Collected data entries:
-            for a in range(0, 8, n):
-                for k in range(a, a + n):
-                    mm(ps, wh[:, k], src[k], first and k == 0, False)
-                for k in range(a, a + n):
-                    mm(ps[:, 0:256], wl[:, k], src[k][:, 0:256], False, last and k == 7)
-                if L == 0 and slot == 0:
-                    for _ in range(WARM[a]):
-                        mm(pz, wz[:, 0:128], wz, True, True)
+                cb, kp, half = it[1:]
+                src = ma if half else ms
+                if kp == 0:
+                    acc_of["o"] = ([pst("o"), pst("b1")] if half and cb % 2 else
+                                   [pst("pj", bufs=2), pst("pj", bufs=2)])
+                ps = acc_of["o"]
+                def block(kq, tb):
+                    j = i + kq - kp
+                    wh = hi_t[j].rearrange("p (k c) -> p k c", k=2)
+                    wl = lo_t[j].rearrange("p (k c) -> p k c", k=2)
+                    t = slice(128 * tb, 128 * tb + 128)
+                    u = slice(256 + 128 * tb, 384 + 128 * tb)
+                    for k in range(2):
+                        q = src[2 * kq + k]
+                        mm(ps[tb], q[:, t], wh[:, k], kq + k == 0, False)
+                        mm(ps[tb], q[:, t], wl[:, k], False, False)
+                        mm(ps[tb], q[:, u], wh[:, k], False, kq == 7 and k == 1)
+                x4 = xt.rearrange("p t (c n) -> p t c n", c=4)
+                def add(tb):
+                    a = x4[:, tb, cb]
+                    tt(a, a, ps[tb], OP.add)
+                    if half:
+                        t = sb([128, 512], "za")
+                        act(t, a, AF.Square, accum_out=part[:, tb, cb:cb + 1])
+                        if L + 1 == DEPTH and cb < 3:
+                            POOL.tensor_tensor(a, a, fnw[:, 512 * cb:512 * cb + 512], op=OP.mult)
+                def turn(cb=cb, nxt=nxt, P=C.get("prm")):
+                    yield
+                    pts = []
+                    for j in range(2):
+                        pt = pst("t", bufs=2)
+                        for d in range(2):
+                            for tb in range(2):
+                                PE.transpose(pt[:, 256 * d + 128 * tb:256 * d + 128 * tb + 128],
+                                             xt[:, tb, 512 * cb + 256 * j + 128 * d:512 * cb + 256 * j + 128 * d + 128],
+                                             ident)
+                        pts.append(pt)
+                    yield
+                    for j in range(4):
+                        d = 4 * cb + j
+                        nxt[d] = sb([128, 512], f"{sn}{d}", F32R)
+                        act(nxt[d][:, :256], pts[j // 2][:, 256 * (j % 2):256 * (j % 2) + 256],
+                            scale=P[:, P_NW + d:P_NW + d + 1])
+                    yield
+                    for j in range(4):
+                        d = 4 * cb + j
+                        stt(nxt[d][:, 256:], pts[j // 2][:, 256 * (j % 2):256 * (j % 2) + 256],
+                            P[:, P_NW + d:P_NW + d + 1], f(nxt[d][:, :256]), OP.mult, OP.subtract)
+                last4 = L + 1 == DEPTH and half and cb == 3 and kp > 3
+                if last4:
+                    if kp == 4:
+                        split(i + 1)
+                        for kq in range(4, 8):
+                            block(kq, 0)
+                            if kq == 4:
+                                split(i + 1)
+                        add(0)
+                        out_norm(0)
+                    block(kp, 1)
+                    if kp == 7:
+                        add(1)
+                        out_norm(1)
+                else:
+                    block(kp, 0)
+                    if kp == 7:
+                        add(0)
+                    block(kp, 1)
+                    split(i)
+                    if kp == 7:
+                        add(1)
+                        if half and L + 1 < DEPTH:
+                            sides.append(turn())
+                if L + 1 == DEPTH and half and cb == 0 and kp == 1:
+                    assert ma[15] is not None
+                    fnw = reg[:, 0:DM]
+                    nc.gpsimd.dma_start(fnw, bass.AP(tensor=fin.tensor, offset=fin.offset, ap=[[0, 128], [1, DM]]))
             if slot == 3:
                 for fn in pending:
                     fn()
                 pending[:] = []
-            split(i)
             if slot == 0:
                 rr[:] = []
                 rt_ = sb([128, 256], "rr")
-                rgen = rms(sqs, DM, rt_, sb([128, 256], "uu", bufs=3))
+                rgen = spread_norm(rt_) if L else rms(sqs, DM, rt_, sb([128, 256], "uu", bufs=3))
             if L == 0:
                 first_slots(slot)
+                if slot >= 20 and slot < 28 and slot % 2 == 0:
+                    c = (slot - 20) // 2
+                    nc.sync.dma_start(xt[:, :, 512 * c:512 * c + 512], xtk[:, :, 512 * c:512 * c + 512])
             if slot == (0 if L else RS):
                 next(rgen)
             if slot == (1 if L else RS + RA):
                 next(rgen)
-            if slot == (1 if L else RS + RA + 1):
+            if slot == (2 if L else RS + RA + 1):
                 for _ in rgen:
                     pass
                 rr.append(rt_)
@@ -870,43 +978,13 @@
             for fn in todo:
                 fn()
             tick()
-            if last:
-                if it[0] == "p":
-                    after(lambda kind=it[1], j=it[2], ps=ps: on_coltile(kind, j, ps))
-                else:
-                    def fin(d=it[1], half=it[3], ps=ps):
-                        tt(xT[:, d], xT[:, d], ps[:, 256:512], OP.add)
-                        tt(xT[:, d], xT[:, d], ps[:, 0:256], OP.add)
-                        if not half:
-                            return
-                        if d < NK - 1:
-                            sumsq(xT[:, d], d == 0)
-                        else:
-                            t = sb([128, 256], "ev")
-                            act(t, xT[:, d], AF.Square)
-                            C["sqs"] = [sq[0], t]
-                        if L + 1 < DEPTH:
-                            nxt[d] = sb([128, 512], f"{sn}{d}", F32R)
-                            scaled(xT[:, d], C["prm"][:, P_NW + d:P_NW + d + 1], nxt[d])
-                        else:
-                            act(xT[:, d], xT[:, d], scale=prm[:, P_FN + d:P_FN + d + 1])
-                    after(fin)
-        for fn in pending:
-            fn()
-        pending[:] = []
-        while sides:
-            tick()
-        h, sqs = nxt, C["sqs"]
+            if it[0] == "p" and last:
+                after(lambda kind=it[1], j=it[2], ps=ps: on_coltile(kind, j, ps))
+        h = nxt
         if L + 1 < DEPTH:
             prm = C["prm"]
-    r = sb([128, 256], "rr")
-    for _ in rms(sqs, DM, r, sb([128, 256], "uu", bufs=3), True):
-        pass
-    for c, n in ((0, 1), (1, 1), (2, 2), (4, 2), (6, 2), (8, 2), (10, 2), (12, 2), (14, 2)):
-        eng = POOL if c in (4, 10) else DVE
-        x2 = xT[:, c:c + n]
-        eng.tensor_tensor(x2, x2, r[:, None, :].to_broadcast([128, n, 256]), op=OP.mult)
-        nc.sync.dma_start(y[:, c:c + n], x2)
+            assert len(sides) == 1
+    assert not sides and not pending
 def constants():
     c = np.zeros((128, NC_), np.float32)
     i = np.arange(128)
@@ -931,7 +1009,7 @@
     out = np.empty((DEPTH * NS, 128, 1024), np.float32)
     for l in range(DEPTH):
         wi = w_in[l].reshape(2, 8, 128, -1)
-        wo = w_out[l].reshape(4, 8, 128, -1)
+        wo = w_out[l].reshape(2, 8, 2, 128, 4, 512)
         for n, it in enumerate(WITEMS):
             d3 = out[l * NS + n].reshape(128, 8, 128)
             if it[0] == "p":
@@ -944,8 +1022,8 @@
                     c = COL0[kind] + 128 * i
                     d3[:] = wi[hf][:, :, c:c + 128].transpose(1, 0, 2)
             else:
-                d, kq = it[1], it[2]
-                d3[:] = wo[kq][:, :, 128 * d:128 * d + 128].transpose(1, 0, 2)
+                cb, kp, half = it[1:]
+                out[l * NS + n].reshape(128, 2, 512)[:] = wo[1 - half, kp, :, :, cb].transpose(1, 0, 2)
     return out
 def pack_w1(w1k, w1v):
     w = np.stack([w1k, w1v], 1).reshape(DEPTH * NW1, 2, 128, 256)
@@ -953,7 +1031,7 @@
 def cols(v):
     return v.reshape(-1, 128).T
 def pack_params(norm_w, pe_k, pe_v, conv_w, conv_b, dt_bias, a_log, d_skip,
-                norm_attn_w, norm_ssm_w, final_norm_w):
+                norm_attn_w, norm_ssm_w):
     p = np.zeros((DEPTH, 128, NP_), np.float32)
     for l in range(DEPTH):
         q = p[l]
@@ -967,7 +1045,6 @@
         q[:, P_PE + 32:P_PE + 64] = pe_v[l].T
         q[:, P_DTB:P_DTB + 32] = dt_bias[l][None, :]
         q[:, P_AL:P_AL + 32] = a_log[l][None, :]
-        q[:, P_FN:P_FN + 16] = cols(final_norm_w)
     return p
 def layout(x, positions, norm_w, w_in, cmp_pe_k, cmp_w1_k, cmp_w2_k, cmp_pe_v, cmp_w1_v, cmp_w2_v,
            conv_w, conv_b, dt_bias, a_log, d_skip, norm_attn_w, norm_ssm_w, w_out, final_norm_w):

## What is being asked
Wherever the string "block" shows up in a line above, tally that line, and answer with the final number alone.

## Result for this exercise
5